▶ _PROBLEM TO WORK ON_
Copy each line of the entries that contains the word "lambda".

EXERCISE MATERIAL section start

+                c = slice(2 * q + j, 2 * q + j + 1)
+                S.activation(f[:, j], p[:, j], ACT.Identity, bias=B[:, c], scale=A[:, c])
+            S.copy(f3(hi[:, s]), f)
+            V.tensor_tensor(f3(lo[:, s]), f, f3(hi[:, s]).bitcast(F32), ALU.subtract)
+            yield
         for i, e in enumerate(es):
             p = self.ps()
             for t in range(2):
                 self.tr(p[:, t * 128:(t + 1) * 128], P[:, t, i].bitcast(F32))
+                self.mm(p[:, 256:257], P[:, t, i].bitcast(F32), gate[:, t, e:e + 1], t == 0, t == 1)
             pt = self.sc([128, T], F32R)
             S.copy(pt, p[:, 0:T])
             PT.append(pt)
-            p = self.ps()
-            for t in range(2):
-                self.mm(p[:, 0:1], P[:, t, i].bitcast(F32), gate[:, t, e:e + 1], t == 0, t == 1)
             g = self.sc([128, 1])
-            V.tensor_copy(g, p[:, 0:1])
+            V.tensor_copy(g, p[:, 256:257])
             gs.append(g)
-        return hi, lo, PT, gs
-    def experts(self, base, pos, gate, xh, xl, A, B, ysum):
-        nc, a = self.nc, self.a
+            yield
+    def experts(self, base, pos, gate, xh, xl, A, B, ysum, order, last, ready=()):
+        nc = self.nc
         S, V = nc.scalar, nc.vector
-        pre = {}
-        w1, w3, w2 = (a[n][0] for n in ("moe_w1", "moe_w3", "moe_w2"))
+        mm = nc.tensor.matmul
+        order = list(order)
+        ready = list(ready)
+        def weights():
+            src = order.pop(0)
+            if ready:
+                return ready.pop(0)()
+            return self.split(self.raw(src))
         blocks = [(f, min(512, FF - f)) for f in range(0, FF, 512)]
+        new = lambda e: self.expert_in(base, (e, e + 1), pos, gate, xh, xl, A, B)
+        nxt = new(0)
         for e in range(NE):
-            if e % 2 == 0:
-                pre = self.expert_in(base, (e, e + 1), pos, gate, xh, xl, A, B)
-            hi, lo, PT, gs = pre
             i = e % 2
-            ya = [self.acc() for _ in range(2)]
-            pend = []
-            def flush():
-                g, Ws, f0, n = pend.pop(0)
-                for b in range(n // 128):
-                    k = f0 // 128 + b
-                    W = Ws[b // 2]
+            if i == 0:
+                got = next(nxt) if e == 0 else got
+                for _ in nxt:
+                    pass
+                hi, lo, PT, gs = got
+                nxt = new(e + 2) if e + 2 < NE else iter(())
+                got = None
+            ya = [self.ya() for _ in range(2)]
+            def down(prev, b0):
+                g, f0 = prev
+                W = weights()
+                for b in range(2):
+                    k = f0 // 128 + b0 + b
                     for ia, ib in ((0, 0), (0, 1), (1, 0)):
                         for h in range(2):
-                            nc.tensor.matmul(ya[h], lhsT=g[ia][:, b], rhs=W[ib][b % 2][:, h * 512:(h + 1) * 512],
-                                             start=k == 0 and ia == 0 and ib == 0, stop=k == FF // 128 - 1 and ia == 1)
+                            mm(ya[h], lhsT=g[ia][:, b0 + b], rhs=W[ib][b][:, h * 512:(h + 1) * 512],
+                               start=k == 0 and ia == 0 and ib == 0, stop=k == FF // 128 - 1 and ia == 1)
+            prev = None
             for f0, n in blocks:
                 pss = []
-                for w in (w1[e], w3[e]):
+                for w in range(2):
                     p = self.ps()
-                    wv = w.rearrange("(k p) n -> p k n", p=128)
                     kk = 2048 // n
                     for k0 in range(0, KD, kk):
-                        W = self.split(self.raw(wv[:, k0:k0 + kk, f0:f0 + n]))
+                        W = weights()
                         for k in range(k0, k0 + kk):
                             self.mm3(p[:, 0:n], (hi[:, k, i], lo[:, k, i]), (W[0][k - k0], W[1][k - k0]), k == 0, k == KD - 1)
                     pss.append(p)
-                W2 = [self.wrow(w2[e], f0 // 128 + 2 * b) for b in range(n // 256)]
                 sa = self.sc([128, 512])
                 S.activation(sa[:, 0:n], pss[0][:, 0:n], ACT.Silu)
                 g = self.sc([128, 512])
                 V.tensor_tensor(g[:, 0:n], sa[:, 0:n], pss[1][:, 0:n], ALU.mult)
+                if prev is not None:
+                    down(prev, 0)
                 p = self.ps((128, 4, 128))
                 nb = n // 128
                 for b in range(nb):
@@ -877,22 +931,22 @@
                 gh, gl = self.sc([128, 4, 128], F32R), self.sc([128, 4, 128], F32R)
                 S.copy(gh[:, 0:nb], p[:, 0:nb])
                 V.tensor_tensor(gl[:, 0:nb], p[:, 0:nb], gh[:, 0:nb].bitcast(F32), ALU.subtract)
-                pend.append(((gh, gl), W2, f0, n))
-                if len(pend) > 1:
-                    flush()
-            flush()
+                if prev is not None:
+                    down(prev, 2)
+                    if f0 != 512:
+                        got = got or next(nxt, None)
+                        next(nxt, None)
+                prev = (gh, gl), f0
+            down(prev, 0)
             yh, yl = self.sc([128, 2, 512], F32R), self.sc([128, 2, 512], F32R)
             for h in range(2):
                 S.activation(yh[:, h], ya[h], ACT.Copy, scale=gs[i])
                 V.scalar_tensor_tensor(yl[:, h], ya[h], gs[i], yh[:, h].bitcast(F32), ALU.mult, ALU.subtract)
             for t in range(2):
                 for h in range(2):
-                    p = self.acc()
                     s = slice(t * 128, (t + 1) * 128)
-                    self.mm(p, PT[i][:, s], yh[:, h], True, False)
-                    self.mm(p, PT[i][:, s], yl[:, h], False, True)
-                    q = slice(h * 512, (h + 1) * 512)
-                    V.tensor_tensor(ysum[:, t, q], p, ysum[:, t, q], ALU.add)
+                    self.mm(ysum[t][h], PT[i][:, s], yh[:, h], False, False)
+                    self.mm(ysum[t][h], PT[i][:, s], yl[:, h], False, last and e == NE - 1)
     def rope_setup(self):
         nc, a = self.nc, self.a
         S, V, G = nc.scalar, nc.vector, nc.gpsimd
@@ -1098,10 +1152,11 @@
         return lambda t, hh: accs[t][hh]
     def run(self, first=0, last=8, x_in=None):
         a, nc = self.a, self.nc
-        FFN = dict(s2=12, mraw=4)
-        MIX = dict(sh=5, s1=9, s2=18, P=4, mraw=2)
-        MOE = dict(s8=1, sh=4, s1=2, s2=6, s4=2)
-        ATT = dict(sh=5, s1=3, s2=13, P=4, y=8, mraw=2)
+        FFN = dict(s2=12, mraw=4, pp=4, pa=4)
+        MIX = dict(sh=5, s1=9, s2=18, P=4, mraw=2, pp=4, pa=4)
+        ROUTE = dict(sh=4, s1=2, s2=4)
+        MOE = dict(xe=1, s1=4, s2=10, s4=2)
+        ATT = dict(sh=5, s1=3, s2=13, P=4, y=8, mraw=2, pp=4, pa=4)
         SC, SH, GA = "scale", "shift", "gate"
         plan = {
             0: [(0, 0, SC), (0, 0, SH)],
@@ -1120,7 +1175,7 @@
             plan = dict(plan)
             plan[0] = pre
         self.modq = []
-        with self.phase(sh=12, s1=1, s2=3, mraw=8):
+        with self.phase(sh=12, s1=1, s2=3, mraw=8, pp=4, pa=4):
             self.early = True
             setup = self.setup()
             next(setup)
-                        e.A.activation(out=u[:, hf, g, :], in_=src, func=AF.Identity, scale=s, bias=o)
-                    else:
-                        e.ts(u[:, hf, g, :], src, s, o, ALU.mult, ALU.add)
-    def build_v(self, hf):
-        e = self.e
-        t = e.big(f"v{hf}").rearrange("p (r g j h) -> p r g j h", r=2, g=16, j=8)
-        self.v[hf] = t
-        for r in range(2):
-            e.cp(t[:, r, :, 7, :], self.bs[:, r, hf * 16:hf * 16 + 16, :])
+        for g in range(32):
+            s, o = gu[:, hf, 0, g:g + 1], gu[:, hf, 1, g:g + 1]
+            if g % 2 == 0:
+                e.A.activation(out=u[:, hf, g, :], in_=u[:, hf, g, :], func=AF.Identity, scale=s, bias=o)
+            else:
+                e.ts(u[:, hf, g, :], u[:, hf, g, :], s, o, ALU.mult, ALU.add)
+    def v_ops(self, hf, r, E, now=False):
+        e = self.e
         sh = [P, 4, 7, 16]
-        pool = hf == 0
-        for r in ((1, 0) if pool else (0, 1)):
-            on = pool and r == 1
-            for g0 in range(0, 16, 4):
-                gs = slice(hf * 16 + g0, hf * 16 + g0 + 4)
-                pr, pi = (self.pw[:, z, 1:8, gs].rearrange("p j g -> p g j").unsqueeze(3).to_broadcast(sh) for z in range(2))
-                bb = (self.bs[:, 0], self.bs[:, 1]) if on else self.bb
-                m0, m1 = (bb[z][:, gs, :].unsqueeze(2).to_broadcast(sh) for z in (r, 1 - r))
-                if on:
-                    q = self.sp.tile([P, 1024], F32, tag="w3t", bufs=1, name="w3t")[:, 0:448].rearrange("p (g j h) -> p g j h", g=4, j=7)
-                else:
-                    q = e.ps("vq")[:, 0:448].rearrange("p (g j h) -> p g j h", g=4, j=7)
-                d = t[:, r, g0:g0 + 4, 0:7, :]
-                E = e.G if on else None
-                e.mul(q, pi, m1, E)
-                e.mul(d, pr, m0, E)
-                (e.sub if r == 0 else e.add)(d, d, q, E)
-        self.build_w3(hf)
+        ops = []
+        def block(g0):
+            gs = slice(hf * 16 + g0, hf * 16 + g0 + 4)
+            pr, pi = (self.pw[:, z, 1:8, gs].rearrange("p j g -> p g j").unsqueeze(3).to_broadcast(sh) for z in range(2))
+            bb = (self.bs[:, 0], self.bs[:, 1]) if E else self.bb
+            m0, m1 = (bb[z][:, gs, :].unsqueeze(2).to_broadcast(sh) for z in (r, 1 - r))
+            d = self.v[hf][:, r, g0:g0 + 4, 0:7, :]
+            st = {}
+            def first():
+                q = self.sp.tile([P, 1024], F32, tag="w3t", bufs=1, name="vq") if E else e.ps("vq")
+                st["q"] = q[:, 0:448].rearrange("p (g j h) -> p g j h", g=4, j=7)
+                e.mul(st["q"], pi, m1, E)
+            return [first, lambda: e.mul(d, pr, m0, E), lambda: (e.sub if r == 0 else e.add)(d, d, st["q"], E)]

EXERCISE MATERIAL section end

▶ _WRITTEN SOLUTION_
+        new = lambda e: self.expert_in(base, (e, e + 1), pos, gate, xh, xl, A, B)
         return lambda t, hh: accs[t][hh]
+            return [first, lambda: e.mul(d, pr, m0, E), lambda: (e.sub if r == 0 else e.add)(d, d, st["q"], E)]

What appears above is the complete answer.